Entries taken from a collection:
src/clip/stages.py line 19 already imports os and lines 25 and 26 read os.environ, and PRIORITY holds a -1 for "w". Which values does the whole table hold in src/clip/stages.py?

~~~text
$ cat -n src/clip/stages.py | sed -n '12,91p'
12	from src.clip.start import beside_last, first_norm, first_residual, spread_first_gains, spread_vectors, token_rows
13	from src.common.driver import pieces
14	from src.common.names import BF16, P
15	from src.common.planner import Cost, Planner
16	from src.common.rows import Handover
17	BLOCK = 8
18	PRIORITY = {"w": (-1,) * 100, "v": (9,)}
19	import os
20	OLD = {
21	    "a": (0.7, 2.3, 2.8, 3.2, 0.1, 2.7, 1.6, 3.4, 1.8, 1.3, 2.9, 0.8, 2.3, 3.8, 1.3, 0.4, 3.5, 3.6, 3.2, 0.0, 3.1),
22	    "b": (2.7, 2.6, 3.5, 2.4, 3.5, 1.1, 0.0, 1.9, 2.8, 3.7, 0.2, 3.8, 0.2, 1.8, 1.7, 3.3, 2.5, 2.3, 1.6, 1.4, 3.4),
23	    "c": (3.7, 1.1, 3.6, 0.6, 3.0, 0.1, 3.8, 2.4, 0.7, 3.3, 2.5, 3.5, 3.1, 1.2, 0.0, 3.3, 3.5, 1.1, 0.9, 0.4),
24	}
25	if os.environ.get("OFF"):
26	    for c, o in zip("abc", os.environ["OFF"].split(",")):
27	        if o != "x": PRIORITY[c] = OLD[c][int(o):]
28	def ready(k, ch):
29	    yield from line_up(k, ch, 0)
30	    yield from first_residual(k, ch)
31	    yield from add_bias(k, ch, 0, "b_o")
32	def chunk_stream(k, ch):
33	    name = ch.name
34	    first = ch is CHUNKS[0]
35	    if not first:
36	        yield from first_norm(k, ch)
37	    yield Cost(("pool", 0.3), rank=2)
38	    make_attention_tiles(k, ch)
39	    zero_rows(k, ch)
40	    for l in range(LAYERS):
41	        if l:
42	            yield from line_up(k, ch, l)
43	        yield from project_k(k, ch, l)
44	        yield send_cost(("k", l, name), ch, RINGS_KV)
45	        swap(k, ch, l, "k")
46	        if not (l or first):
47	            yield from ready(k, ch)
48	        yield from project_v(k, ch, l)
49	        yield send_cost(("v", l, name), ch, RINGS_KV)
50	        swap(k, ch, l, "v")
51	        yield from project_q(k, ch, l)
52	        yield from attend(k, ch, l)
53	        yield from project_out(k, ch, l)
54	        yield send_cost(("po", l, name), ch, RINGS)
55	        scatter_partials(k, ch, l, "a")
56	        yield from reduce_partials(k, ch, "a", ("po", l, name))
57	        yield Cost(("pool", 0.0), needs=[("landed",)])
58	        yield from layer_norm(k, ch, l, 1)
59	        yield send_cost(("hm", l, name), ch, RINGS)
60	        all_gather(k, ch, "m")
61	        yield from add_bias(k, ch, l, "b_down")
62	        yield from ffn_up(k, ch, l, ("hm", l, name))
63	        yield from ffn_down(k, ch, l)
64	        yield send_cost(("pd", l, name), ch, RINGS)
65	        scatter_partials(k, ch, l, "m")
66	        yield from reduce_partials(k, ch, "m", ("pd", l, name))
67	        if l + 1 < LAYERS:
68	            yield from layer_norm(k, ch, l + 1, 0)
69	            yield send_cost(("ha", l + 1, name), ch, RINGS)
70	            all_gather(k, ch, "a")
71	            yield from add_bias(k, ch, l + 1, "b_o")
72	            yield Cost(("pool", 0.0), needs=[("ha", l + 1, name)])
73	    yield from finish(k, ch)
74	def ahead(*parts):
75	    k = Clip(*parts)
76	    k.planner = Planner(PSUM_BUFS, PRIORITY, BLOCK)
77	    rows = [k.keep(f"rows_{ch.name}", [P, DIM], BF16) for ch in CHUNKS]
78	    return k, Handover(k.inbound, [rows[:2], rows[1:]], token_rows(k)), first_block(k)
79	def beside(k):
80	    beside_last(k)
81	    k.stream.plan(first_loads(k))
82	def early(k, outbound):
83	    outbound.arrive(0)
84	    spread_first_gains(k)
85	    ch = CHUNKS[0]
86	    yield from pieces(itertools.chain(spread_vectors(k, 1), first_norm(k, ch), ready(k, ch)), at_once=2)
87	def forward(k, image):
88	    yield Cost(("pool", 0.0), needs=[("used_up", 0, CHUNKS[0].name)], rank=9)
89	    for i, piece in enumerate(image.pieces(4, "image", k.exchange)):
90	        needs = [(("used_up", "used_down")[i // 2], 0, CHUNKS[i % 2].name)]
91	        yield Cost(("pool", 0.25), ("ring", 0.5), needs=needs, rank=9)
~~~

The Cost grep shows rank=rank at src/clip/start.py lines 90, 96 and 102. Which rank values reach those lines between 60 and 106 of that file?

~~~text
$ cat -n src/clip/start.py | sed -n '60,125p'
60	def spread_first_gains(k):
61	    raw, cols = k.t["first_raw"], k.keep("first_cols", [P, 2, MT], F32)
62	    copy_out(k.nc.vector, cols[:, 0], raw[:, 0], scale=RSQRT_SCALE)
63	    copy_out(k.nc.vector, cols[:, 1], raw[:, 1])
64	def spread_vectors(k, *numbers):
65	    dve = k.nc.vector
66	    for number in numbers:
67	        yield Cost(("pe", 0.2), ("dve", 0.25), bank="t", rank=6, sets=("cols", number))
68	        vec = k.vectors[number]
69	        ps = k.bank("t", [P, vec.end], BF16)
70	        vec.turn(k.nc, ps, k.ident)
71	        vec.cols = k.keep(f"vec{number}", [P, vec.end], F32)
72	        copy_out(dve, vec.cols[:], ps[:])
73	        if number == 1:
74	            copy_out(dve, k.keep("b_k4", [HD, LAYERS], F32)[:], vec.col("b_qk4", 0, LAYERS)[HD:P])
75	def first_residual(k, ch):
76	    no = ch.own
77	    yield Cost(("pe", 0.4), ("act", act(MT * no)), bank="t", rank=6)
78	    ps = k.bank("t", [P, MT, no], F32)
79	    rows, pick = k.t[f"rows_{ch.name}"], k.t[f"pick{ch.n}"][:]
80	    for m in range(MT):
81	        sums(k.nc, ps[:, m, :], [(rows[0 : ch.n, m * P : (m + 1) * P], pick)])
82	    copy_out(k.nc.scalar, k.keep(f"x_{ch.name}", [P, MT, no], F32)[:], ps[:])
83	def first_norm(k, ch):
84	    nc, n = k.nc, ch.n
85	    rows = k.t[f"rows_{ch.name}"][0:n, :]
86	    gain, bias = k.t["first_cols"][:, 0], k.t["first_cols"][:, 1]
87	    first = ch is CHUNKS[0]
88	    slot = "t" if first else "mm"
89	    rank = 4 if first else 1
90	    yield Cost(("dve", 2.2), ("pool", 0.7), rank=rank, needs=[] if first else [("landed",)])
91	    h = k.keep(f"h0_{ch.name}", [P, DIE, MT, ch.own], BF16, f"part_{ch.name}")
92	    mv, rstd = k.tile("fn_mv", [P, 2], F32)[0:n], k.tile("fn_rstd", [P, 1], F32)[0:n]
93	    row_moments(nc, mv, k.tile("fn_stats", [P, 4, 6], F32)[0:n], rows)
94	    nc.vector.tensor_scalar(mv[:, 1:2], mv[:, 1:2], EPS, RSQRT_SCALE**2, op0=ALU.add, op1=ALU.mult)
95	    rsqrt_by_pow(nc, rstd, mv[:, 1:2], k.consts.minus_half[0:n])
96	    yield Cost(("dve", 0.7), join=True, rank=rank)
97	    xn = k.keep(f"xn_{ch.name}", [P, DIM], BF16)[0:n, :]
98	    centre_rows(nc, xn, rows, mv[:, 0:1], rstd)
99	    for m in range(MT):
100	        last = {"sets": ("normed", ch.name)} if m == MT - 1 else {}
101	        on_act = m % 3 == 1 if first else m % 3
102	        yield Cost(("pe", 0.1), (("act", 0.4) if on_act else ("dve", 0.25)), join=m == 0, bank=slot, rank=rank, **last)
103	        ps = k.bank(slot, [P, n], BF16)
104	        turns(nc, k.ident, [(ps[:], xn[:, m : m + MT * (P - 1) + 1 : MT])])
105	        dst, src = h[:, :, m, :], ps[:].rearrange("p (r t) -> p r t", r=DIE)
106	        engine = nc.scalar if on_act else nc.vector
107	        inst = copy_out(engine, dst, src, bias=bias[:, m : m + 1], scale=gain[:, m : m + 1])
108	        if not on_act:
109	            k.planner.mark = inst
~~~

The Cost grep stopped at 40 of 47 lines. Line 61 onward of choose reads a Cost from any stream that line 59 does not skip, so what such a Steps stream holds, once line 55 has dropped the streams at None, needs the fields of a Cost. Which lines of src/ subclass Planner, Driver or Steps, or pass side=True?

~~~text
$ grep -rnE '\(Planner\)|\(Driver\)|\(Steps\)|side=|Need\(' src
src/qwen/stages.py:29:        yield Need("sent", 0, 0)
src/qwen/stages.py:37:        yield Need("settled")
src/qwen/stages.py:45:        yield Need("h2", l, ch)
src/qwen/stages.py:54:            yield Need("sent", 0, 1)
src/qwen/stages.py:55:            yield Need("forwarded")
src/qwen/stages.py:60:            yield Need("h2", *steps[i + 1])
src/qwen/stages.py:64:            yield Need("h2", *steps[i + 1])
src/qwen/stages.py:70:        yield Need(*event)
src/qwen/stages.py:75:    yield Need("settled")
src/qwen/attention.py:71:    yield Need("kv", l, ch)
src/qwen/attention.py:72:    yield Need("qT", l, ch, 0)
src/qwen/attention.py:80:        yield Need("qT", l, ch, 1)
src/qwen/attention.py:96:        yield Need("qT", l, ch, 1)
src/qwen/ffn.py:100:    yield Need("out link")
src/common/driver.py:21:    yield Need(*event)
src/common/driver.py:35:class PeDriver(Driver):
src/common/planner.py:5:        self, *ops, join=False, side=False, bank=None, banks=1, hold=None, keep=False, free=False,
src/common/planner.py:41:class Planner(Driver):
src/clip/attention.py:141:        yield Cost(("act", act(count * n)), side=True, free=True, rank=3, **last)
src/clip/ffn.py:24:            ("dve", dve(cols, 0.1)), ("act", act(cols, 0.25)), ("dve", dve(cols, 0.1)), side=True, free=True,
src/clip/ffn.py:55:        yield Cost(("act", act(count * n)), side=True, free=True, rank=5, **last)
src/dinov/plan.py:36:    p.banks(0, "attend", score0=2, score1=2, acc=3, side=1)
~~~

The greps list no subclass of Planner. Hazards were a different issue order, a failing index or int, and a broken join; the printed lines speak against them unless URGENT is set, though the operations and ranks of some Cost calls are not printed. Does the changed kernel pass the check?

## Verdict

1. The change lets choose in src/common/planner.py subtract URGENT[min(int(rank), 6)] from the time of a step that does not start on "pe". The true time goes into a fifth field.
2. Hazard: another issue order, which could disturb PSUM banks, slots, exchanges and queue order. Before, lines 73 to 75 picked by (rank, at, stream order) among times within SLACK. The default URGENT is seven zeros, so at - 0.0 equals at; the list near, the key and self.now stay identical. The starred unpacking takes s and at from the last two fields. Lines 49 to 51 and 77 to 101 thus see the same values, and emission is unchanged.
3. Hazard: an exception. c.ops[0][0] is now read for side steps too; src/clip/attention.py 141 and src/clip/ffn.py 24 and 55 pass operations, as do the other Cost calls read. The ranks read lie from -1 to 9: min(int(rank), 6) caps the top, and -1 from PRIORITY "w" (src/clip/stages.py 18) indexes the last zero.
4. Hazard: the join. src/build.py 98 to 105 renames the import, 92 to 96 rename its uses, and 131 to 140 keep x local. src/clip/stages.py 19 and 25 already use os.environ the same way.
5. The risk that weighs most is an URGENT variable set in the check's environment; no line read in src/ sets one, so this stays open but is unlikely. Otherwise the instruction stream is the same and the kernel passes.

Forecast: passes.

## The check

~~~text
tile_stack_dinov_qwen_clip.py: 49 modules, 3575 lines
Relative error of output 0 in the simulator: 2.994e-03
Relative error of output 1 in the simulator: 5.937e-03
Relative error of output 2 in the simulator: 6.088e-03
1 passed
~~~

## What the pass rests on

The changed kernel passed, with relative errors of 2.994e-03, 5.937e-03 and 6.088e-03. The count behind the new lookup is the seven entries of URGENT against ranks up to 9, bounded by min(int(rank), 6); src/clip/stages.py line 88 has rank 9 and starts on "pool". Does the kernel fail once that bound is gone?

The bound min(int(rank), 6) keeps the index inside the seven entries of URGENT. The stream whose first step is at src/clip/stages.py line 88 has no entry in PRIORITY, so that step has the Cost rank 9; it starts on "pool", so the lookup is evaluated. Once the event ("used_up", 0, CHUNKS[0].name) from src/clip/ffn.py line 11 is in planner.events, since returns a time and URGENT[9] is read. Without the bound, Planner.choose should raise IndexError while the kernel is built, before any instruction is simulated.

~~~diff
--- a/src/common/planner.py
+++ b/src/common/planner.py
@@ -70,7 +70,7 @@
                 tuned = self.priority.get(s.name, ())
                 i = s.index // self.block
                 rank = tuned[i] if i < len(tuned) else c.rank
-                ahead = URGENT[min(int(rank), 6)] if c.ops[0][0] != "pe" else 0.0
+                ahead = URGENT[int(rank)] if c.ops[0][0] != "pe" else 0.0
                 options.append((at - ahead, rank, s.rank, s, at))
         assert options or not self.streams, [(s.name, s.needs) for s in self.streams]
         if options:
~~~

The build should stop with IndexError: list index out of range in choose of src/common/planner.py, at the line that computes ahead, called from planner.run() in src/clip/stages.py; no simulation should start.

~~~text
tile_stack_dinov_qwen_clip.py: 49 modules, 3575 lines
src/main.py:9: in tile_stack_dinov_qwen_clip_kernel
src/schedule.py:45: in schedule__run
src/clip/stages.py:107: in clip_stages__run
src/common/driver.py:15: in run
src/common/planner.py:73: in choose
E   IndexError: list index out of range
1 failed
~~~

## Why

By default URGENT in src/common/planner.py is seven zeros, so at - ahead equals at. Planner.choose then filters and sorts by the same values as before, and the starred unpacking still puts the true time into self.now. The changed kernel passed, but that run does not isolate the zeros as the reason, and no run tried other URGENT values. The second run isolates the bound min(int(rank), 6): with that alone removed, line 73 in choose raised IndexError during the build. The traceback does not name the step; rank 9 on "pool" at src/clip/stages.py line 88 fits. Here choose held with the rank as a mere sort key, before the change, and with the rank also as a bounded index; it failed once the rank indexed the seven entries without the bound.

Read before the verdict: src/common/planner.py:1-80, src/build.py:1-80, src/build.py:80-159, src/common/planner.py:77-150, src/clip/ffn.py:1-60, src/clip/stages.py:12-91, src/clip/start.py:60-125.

Work item
Retype the records above, but only those lines that fall between the line containing "ch, l + 1, 0)" and the line containing "CHUNKS[i % 2].name)]", with both of those lines included, exactly as written.

Result below
68	            yield from layer_norm(k, ch, l + 1, 0)
69	            yield send_cost(("ha", l + 1, name), ch, RINGS)
70	            all_gather(k, ch, "a")
71	            yield from add_bias(k, ch, l + 1, "b_o")
72	            yield Cost(("pool", 0.0), needs=[("ha", l + 1, name)])
73	    yield from finish(k, ch)
74	def ahead(*parts):
75	    k = Clip(*parts)
76	    k.planner = Planner(PSUM_BUFS, PRIORITY, BLOCK)
77	    rows = [k.keep(f"rows_{ch.name}", [P, DIM], BF16) for ch in CHUNKS]
78	    return k, Handover(k.inbound, [rows[:2], rows[1:]], token_rows(k)), first_block(k)
79	def beside(k):
80	    beside_last(k)
81	    k.stream.plan(first_loads(k))
82	def early(k, outbound):
83	    outbound.arrive(0)
84	    spread_first_gains(k)
85	    ch = CHUNKS[0]
86	    yield from pieces(itertools.chain(spread_vectors(k, 1), first_norm(k, ch), ready(k, ch)), at_once=2)
87	def forward(k, image):
88	    yield Cost(("pool", 0.0), needs=[("used_up", 0, CHUNKS[0].name)], rank=9)
89	    for i, piece in enumerate(image.pieces(4, "image", k.exchange)):
90	        needs = [(("used_up", "used_down")[i // 2], 0, CHUNKS[i % 2].name)]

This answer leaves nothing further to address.